Aim of the task - Copy exactly the stretch of data below from the line with "- The weight" through the line with "- *A float32r", including both of those lines.

The data -
—————
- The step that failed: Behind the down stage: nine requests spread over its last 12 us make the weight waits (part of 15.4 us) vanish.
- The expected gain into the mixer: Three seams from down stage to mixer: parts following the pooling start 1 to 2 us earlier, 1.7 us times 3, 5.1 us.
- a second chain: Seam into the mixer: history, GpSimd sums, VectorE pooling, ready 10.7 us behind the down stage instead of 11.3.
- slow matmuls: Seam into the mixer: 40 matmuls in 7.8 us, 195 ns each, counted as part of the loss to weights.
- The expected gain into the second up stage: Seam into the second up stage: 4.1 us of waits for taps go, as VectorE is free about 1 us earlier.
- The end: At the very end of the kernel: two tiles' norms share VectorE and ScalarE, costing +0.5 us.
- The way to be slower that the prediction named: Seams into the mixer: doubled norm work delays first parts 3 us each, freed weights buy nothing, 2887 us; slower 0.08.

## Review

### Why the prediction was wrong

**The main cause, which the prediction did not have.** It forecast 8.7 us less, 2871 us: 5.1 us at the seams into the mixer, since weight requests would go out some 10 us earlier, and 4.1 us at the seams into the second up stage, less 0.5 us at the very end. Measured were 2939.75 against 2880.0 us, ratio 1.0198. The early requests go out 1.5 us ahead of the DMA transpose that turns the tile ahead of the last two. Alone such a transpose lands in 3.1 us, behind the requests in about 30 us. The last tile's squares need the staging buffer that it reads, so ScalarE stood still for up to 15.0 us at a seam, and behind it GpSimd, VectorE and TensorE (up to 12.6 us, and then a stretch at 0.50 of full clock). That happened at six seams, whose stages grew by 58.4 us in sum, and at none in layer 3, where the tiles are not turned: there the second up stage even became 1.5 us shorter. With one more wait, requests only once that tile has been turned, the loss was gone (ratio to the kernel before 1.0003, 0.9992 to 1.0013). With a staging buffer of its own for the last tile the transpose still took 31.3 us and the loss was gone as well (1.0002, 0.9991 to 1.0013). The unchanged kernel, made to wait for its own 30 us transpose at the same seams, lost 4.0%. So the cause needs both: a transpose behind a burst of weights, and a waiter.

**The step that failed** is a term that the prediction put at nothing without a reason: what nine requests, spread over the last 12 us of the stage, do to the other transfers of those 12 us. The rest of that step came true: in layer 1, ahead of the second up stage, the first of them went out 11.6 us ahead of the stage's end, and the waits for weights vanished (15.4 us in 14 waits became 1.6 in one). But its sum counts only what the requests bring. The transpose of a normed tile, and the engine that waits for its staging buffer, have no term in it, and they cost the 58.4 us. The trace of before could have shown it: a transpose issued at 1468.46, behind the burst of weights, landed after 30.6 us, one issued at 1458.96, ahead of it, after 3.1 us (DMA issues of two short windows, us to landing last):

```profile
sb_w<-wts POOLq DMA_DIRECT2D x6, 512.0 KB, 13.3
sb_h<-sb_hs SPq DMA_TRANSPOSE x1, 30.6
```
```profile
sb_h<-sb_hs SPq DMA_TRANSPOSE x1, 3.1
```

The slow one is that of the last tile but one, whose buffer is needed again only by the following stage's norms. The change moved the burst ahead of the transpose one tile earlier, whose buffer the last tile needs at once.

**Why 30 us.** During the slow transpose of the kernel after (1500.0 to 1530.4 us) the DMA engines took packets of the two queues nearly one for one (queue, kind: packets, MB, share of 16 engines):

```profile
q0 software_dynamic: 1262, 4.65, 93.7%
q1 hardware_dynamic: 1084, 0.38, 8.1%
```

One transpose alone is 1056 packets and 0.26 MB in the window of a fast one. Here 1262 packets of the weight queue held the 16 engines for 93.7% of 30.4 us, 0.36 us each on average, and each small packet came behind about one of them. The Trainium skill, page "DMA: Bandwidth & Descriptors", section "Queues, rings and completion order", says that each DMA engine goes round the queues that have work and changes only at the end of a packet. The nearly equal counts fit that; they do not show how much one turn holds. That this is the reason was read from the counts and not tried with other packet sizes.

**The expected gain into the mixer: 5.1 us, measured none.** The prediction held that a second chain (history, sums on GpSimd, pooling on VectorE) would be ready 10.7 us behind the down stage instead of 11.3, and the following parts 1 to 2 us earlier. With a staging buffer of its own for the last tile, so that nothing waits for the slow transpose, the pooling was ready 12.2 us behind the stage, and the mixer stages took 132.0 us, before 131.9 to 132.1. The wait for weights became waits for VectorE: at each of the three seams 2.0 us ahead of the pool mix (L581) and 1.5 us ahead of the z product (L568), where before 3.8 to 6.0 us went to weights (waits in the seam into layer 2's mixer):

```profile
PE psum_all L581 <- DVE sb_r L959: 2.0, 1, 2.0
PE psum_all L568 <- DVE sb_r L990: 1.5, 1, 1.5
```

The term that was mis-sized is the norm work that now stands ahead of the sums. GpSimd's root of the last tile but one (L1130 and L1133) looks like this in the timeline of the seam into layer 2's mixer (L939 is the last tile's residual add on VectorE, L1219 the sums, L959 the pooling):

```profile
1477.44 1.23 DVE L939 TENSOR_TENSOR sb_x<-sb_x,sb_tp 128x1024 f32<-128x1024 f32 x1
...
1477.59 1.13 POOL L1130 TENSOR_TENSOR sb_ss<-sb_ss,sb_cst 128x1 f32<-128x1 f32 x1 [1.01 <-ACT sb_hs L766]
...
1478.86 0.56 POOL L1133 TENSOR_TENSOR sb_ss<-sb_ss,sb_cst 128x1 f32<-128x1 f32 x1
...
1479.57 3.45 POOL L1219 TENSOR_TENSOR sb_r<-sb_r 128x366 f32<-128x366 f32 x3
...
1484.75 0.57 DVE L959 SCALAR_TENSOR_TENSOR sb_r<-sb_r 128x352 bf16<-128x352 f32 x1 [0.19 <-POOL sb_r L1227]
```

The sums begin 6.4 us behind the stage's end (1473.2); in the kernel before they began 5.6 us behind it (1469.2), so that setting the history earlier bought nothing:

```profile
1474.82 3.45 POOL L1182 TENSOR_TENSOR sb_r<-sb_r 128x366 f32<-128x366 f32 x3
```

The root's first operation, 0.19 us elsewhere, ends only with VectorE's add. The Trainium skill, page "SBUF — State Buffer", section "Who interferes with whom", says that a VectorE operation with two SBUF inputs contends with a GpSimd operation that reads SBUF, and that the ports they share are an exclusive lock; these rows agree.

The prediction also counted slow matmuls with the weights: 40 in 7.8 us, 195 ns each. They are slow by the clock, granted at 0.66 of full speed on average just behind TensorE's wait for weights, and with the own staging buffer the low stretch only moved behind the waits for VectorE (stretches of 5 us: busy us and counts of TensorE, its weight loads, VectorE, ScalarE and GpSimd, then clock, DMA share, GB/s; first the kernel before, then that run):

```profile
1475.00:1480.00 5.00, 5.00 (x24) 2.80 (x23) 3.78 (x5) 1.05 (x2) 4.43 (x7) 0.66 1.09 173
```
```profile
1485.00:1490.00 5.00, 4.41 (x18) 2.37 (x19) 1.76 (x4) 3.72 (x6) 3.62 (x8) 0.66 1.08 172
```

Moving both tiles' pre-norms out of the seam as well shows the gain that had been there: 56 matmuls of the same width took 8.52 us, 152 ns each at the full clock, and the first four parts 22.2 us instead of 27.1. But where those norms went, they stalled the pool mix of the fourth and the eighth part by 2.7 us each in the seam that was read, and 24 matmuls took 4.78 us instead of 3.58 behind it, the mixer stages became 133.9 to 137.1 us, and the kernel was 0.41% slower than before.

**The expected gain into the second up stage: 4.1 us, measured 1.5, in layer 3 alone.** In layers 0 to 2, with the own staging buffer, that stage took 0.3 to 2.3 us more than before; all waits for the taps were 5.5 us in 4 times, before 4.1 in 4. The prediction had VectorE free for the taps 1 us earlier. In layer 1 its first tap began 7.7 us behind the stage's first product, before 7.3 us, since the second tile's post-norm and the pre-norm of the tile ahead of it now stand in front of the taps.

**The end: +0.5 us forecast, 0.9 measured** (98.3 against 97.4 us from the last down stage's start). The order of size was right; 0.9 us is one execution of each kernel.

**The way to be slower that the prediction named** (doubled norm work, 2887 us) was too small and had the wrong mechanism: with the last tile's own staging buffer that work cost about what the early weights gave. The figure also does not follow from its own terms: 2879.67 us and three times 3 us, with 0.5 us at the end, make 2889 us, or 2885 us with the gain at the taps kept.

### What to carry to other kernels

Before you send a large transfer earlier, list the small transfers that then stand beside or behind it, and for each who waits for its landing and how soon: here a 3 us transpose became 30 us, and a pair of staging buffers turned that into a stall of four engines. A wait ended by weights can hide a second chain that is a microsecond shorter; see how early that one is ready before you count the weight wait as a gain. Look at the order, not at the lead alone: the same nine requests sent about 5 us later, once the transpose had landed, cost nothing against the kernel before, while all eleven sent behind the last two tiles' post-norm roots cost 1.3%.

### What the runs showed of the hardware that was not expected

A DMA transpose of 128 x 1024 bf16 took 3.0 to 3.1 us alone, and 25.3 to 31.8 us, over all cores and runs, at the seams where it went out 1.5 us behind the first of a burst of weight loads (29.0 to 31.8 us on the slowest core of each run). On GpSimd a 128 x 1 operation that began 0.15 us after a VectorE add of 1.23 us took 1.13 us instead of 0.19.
—————
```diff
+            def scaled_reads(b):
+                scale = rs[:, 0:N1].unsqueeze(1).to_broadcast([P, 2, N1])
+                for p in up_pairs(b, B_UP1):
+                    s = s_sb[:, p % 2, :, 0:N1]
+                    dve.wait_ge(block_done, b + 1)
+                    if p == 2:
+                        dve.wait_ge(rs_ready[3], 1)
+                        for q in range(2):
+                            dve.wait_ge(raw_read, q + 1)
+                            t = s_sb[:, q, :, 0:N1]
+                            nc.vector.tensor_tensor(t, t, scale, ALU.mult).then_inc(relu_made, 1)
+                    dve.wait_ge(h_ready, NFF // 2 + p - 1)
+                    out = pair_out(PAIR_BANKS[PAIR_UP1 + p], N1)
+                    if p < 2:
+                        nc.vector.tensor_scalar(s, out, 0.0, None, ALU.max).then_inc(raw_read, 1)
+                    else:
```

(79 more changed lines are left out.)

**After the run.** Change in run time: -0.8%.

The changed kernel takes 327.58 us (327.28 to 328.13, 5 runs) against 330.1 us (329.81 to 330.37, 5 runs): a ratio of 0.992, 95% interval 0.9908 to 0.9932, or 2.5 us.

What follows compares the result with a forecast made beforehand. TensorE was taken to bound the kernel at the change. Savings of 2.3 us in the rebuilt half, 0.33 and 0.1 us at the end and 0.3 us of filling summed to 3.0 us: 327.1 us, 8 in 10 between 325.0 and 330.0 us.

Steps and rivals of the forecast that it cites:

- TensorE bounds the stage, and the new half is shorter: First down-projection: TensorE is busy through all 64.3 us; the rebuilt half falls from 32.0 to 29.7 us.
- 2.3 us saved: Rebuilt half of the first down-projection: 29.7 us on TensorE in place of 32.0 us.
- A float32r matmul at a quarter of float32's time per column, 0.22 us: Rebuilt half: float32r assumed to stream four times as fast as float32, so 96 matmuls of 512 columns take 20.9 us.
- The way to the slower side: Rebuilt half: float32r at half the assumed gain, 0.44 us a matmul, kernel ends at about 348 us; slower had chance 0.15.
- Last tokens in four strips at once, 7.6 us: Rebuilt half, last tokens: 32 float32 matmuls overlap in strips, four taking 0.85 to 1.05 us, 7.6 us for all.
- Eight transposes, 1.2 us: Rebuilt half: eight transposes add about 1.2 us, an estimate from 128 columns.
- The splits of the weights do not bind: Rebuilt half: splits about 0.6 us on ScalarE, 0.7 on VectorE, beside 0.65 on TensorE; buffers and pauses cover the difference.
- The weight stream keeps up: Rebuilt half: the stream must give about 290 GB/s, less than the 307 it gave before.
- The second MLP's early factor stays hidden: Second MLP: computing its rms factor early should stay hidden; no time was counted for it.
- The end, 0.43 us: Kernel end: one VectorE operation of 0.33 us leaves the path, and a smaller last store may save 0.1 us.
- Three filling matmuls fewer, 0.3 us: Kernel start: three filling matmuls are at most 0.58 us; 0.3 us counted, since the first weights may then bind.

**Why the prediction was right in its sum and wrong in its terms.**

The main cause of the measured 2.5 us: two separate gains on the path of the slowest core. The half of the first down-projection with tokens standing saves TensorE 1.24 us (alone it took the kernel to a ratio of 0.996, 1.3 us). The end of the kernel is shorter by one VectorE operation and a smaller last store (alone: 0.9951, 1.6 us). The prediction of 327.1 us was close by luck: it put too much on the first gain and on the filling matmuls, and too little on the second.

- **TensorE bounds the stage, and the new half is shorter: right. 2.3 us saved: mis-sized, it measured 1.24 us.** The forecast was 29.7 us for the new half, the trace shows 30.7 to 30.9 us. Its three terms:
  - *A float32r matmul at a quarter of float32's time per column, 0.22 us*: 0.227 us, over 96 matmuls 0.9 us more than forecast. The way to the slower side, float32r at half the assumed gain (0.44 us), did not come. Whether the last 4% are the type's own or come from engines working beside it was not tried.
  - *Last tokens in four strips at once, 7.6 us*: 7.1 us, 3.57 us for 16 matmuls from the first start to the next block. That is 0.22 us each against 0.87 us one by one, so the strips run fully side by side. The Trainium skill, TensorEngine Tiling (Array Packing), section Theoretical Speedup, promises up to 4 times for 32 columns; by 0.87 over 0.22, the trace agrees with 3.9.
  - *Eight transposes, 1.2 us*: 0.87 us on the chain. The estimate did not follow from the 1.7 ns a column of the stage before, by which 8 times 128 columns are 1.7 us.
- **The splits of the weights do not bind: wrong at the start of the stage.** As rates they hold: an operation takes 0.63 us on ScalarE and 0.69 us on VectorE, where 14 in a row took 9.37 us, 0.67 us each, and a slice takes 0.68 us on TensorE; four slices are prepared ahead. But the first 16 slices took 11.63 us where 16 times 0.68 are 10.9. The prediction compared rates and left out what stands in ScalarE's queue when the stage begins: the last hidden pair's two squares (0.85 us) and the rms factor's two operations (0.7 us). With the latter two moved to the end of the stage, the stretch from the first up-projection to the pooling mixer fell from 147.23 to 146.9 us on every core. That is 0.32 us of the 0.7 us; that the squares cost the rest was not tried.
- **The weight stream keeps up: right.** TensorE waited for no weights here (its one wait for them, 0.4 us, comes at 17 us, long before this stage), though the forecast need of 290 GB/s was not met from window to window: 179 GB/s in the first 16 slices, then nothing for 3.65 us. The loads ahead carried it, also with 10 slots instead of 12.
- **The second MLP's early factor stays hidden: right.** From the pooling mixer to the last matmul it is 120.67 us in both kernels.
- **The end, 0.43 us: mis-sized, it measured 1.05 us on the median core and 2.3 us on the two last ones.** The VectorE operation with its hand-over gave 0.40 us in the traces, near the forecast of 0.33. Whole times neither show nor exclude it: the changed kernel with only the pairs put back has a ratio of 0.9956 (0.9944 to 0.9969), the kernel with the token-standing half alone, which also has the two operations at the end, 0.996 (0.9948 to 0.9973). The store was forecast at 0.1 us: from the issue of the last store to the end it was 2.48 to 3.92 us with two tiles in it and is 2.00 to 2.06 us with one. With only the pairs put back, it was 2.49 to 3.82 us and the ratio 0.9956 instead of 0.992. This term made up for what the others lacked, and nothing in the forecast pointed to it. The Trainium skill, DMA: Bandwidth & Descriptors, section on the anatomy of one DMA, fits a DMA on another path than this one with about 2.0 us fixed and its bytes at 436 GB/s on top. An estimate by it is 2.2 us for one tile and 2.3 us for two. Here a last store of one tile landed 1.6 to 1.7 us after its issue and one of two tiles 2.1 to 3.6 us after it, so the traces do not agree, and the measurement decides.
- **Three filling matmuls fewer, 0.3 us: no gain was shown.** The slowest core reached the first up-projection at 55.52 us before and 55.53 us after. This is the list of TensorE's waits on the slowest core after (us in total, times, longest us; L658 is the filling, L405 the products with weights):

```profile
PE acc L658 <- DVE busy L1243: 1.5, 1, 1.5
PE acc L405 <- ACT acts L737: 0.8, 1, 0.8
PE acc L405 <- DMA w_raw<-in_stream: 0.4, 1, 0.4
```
—————
Written answer -
- The weight stream keeps up: Rebuilt half: the stream must give about 290 GB/s, less than the 307 it gave before.
- The second MLP's early factor stays hidden: Second MLP: computing its rms factor early should stay hidden; no time was counted for it.
- The end, 0.43 us: Kernel end: one VectorE operation of 0.33 us leaves the path, and a smaller last store may save 0.1 us.
- Three filling matmuls fewer, 0.3 us: Kernel start: three filling matmuls are at most 0.58 us; 0.3 us counted, since the first weights may then bind.

**Why the prediction was right in its sum and wrong in its terms.**

The main cause of the measured 2.5 us: two separate gains on the path of the slowest core. The half of the first down-projection with tokens standing saves TensorE 1.24 us (alone it took the kernel to a ratio of 0.996, 1.3 us). The end of the kernel is shorter by one VectorE operation and a smaller last store (alone: 0.9951, 1.6 us). The prediction of 327.1 us was close by luck: it put too much on the first gain and on the filling matmuls, and too little on the second.

- **TensorE bounds the stage, and the new half is shorter: right. 2.3 us saved: mis-sized, it measured 1.24 us.** The forecast was 29.7 us for the new half, the trace shows 30.7 to 30.9 us. Its three terms:
  - *A float32r matmul at a quarter of float32's time per column, 0.22 us*: 0.227 us, over 96 matmuls 0.9 us more than forecast. The way to the slower side, float32r at half the assumed gain (0.44 us), did not come. Whether the last 4% are the type's own or come from engines working beside it was not tried.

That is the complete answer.